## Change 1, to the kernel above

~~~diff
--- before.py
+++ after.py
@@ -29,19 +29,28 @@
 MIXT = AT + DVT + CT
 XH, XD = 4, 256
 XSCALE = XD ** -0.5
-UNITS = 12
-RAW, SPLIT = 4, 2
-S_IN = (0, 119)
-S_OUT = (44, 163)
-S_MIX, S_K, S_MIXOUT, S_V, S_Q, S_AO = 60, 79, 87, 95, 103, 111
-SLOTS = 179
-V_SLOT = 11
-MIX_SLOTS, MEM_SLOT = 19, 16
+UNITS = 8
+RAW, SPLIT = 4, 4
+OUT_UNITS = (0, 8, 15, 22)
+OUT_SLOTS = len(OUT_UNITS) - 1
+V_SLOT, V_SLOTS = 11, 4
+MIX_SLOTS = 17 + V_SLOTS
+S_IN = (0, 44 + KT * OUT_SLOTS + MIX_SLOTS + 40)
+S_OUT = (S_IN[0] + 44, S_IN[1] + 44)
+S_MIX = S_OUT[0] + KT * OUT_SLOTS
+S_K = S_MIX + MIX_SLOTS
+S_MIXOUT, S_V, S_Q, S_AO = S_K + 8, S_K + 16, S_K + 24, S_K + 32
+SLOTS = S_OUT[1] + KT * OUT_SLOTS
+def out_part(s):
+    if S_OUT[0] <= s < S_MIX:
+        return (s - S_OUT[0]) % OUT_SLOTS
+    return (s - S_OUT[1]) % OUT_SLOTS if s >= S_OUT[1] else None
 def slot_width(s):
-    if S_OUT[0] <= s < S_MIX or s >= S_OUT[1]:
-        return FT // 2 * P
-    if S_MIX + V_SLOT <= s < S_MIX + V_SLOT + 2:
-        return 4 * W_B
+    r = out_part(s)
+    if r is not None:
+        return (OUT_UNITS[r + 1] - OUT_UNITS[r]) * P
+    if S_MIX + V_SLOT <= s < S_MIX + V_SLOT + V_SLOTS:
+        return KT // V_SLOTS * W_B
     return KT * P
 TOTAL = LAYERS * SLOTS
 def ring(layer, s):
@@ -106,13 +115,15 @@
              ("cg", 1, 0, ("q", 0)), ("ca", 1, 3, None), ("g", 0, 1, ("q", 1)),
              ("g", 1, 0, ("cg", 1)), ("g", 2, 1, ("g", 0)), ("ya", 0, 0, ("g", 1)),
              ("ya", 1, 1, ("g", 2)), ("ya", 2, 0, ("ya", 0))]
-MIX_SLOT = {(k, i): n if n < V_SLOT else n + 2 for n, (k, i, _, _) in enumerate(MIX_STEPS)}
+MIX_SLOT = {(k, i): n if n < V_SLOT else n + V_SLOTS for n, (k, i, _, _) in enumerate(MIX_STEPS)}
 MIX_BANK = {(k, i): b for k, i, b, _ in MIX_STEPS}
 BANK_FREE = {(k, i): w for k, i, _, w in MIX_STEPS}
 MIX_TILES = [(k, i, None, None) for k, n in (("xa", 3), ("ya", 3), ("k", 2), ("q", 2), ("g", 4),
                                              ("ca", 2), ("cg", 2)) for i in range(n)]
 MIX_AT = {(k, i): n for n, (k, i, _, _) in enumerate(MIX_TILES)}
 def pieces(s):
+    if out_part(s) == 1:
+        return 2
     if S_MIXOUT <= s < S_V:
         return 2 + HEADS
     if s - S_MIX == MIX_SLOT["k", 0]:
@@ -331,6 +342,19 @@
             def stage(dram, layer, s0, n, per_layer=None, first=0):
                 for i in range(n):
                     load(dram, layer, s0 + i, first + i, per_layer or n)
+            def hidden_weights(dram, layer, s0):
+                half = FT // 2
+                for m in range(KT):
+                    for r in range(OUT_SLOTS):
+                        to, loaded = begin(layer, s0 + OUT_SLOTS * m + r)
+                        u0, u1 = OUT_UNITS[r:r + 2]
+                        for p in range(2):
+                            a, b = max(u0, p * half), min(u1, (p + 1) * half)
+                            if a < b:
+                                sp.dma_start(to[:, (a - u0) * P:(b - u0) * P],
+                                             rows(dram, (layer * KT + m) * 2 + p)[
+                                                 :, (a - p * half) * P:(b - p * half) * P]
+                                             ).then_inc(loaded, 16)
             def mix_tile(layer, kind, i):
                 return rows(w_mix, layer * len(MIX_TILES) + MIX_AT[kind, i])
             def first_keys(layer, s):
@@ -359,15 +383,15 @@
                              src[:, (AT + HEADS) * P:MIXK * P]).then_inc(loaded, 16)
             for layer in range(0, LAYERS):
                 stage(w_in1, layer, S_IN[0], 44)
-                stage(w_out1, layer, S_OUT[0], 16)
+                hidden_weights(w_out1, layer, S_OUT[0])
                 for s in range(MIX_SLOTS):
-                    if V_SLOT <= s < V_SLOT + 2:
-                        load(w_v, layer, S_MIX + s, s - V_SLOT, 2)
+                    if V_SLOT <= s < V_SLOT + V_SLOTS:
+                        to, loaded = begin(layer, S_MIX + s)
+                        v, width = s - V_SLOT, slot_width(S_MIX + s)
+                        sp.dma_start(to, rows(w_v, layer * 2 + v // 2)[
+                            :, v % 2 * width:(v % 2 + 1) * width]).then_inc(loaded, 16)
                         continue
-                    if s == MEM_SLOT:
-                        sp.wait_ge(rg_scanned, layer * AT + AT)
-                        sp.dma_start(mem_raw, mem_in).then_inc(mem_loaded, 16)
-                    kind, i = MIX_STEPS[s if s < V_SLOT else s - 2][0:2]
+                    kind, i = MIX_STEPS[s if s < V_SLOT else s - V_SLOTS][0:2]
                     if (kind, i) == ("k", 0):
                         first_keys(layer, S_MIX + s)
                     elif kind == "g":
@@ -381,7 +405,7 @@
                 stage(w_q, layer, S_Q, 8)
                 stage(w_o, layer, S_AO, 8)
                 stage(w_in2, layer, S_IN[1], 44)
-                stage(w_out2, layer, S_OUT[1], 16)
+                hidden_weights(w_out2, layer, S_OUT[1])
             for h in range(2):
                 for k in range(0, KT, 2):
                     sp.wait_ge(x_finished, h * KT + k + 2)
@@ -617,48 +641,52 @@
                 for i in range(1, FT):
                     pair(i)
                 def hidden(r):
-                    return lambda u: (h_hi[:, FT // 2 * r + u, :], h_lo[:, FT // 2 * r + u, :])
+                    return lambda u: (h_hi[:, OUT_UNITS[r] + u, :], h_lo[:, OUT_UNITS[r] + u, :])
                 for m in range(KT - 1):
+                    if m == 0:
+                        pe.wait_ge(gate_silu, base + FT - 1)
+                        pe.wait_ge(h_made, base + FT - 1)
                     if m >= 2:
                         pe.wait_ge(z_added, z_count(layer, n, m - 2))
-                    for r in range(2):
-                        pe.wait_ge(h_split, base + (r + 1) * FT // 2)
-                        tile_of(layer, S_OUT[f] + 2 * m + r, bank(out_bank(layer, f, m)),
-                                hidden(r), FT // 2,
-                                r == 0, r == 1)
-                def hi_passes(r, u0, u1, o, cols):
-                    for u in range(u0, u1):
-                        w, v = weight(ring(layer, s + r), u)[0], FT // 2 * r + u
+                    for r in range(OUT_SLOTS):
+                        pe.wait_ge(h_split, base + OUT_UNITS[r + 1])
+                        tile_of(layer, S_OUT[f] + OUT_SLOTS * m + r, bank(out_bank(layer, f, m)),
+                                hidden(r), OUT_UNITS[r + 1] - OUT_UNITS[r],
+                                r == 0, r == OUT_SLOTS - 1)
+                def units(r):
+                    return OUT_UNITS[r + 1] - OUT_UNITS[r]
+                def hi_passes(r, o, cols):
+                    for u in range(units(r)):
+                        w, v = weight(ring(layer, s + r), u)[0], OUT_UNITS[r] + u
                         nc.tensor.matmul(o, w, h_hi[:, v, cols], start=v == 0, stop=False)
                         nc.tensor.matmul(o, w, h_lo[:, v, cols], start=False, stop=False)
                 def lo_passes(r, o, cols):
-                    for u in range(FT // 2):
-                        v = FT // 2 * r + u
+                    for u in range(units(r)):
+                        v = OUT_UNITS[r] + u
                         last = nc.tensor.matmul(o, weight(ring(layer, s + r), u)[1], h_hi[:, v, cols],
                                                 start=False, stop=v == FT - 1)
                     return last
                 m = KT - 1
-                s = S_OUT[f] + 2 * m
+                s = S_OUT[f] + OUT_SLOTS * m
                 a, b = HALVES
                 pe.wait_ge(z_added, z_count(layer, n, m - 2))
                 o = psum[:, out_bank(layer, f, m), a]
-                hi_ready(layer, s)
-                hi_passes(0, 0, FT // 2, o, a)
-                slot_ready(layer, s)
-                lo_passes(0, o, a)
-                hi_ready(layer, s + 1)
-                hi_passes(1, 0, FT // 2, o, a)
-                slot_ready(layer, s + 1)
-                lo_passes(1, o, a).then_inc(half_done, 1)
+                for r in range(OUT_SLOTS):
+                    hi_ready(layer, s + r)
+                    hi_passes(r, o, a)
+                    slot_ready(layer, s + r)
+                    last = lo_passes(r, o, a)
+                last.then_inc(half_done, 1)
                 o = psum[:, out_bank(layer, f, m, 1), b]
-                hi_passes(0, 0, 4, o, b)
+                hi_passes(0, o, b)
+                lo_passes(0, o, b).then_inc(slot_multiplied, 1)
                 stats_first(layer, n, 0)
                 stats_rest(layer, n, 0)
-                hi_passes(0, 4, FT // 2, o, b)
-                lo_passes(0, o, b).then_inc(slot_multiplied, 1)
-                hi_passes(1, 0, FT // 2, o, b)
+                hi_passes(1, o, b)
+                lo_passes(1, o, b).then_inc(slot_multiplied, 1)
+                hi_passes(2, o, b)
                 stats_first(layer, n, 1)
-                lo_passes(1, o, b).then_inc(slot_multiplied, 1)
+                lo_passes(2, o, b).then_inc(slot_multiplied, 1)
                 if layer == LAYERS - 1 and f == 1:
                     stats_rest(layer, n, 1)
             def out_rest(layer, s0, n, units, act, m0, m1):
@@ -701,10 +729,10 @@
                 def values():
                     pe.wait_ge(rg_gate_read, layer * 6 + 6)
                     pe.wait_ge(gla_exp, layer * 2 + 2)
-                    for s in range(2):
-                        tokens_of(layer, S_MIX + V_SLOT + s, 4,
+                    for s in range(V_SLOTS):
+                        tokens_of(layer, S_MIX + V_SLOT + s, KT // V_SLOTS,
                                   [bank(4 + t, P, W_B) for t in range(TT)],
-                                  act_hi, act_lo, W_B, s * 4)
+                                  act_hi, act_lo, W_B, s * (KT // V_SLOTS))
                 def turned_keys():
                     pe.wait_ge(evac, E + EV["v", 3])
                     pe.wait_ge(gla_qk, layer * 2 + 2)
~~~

━━━━━━━━━━━━━━━━━━━━━━━━━━━━━━

Exercise goal ▸ Where does the string "HEADS" occur in the listing above? Return every line that contains it.

Solution to this exercise ▸
         return 2 + HEADS
                              src[:, (AT + HEADS) * P:MIXK * P]).then_inc(loaded, 16)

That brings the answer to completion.